* [AIM OF THE EXERCISE] Word for word, restate the lines from the start of the data below through the line containing "The reciprocal and".

* [DATA FOR THE TASK]
··········
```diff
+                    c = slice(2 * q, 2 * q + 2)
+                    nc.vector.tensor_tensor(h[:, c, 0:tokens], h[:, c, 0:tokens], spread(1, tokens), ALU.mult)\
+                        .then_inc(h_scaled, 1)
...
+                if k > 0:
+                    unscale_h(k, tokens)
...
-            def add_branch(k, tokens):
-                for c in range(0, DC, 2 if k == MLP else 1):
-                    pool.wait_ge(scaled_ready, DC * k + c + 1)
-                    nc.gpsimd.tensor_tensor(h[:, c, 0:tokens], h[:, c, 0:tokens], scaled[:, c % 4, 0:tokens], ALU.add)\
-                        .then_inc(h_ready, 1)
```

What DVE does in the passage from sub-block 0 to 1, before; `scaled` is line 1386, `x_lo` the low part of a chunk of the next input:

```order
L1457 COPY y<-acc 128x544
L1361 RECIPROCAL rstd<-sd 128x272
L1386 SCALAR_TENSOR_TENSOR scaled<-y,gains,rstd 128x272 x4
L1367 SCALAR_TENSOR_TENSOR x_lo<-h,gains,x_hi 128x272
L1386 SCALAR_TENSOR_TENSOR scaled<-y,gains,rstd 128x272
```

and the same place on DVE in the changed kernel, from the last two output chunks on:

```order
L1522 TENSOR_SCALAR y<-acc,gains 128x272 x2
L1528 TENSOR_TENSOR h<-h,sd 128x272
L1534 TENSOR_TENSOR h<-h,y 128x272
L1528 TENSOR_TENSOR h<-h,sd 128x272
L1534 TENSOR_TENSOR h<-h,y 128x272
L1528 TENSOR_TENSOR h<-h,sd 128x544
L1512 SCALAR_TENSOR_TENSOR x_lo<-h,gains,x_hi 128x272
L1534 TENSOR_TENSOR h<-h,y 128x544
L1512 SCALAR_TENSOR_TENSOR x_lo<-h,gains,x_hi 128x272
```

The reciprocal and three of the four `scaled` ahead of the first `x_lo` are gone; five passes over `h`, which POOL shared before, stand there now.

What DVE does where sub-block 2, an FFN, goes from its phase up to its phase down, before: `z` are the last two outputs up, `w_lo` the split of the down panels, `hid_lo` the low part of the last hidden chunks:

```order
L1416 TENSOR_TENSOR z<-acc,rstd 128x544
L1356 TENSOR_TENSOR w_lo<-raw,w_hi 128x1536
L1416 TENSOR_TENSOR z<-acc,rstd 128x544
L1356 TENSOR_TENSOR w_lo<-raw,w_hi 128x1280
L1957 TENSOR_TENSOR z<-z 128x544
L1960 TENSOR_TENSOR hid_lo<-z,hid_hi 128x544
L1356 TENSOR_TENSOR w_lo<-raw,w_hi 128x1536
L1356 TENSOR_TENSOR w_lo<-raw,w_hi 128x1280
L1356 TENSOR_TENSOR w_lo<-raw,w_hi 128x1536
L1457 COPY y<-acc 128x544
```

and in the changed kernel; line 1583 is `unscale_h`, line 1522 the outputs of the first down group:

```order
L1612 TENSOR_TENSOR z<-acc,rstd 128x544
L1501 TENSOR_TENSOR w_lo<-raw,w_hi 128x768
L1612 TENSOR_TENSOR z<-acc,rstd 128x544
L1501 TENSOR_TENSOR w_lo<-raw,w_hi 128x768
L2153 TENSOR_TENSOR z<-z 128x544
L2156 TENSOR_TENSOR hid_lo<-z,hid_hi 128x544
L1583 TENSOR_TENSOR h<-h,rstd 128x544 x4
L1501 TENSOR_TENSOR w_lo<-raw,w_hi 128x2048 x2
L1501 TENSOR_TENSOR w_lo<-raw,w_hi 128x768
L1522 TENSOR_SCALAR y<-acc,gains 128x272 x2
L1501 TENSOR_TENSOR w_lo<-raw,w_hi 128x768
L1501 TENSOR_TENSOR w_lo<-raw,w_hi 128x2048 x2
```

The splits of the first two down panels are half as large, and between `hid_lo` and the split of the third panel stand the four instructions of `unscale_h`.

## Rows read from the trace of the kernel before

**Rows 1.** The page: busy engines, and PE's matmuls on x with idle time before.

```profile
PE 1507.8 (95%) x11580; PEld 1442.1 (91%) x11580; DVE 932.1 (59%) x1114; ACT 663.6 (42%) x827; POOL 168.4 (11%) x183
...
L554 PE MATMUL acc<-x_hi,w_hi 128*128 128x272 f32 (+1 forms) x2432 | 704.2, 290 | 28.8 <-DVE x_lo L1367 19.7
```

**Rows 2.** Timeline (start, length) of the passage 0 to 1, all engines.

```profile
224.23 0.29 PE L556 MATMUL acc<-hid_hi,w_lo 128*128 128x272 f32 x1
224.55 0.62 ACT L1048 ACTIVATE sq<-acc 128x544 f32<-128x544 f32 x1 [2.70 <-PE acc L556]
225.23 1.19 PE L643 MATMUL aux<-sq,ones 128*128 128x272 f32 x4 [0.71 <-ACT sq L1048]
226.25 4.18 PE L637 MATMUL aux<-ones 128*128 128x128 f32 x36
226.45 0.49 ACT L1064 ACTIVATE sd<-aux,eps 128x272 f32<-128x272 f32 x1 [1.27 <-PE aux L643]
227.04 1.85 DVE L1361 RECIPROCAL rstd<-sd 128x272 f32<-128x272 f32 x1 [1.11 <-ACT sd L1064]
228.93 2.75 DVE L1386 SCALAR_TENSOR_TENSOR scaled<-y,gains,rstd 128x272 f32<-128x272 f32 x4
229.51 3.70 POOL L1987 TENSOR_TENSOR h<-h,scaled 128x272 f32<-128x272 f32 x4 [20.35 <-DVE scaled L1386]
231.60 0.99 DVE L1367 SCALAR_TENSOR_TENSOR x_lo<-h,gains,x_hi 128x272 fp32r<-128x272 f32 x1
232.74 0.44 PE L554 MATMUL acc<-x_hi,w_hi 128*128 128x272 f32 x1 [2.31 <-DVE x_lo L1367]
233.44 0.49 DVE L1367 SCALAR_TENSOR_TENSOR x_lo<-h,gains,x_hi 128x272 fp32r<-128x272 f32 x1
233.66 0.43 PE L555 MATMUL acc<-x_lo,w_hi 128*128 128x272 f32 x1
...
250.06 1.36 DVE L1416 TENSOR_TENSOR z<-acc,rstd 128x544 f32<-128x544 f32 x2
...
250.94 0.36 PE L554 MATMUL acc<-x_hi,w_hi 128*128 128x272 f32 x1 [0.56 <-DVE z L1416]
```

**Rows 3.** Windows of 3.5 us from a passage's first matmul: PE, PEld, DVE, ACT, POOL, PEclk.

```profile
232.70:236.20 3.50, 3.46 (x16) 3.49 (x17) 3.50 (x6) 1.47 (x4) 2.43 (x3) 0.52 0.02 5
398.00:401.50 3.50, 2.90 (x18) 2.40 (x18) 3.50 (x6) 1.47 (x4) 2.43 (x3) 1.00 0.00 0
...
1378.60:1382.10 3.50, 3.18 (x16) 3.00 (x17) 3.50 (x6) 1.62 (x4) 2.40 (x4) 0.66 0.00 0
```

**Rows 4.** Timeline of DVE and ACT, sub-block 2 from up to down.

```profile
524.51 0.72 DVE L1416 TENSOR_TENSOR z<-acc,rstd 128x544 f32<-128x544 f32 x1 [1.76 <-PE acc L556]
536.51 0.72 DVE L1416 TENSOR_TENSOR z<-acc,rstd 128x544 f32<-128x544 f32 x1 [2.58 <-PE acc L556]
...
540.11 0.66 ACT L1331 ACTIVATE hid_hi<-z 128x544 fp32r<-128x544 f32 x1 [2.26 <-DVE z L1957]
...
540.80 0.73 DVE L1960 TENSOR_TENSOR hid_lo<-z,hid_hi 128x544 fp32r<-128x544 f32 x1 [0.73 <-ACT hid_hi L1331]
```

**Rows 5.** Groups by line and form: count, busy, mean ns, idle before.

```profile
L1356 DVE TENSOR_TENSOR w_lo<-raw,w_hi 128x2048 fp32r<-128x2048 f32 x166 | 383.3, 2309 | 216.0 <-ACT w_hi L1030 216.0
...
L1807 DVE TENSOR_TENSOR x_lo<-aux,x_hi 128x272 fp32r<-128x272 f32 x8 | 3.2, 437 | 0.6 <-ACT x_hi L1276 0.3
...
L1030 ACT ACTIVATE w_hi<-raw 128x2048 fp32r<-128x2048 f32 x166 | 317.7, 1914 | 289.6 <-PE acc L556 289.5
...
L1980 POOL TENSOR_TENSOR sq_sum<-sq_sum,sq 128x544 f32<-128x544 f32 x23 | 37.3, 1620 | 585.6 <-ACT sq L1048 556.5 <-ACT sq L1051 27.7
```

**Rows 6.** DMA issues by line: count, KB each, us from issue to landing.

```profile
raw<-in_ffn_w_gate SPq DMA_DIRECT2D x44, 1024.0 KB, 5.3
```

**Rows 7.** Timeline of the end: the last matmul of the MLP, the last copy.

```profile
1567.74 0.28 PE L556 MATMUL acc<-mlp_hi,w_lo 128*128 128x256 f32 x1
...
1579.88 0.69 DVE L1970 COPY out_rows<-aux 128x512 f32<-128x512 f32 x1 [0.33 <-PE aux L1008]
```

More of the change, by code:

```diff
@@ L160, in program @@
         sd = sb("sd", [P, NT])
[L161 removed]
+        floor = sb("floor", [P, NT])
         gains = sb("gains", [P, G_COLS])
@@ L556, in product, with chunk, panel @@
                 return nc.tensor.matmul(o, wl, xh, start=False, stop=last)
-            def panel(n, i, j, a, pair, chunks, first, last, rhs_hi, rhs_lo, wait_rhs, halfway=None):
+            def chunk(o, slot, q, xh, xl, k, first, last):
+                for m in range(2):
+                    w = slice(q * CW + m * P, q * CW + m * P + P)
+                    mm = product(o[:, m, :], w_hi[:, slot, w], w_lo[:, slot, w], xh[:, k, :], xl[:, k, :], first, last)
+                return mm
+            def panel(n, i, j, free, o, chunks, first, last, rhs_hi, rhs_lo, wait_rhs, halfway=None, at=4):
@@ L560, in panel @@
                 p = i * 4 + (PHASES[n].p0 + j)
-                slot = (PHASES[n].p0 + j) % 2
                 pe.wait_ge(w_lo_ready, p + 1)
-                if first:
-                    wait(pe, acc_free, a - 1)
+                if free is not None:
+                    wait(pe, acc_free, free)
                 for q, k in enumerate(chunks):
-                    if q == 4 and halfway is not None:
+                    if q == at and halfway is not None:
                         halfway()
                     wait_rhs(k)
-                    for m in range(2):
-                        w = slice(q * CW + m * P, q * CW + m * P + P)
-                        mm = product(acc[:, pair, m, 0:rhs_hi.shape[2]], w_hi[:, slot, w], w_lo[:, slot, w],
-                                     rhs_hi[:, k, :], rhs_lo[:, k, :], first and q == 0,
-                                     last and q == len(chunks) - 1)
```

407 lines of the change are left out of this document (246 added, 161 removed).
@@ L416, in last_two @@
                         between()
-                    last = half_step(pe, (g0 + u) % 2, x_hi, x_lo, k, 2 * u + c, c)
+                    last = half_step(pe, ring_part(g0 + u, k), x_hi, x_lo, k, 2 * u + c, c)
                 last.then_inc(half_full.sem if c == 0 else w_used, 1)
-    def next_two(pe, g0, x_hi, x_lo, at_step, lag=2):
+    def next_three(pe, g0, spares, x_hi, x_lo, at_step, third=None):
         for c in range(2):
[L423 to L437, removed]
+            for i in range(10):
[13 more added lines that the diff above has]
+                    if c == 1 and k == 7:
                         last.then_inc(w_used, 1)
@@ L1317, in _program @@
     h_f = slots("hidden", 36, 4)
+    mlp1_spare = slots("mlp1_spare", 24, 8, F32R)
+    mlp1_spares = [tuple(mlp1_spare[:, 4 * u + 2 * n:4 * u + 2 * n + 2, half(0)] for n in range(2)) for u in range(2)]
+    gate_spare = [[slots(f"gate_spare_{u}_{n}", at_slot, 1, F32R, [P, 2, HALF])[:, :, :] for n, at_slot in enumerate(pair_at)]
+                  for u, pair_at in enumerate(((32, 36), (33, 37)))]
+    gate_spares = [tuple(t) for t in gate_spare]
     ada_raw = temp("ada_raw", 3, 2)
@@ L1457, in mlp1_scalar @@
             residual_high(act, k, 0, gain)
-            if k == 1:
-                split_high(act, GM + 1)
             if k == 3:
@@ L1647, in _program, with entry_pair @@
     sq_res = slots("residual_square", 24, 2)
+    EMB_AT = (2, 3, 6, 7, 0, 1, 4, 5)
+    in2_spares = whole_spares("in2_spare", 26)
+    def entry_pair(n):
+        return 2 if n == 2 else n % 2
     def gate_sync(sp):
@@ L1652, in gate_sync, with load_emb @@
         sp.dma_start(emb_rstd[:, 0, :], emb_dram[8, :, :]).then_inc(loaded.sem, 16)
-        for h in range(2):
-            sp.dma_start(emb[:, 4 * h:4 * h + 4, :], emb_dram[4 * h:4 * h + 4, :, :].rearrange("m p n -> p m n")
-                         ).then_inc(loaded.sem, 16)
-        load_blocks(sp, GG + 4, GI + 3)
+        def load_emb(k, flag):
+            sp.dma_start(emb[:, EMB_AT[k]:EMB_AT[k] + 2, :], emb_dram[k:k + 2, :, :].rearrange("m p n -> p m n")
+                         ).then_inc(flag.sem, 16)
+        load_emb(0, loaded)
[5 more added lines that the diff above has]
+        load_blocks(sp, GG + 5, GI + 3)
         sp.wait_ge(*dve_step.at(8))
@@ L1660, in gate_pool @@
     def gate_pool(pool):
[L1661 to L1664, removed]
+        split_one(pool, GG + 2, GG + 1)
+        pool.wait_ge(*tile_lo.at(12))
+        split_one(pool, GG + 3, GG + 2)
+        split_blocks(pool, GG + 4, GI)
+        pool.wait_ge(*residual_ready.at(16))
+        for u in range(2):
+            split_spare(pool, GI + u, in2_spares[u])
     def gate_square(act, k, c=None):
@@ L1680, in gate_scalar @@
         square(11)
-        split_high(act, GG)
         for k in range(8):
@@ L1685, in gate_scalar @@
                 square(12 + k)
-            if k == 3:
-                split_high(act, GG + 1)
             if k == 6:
··········
* [YOUR SOLUTION]
```diff
+                    c = slice(2 * q, 2 * q + 2)
+                    nc.vector.tensor_tensor(h[:, c, 0:tokens], h[:, c, 0:tokens], spread(1, tokens), ALU.mult)\
+                        .then_inc(h_scaled, 1)
...
+                if k > 0:
+                    unscale_h(k, tokens)
...
-            def add_branch(k, tokens):
-                for c in range(0, DC, 2 if k == MLP else 1):
-                    pool.wait_ge(scaled_ready, DC * k + c + 1)
-                    nc.gpsimd.tensor_tensor(h[:, c, 0:tokens], h[:, c, 0:tokens], scaled[:, c % 4, 0:tokens], ALU.add)\
-                        .then_inc(h_ready, 1)
```

What DVE does in the passage from sub-block 0 to 1, before; `scaled` is line 1386, `x_lo` the low part of a chunk of the next input:

```order
L1457 COPY y<-acc 128x544
L1361 RECIPROCAL rstd<-sd 128x272
L1386 SCALAR_TENSOR_TENSOR scaled<-y,gains,rstd 128x272 x4
L1367 SCALAR_TENSOR_TENSOR x_lo<-h,gains,x_hi 128x272
L1386 SCALAR_TENSOR_TENSOR scaled<-y,gains,rstd 128x272
```

and the same place on DVE in the changed kernel, from the last two output chunks on:

```order
L1522 TENSOR_SCALAR y<-acc,gains 128x272 x2
L1528 TENSOR_TENSOR h<-h,sd 128x272
L1534 TENSOR_TENSOR h<-h,y 128x272
L1528 TENSOR_TENSOR h<-h,sd 128x272
L1534 TENSOR_TENSOR h<-h,y 128x272
L1528 TENSOR_TENSOR h<-h,sd 128x544
L1512 SCALAR_TENSOR_TENSOR x_lo<-h,gains,x_hi 128x272
L1534 TENSOR_TENSOR h<-h,y 128x544
L1512 SCALAR_TENSOR_TENSOR x_lo<-h,gains,x_hi 128x272
```

The reciprocal and three of the four `scaled` ahead of the first `x_lo` are gone; five passes over `h`, which POOL shared before, stand there now.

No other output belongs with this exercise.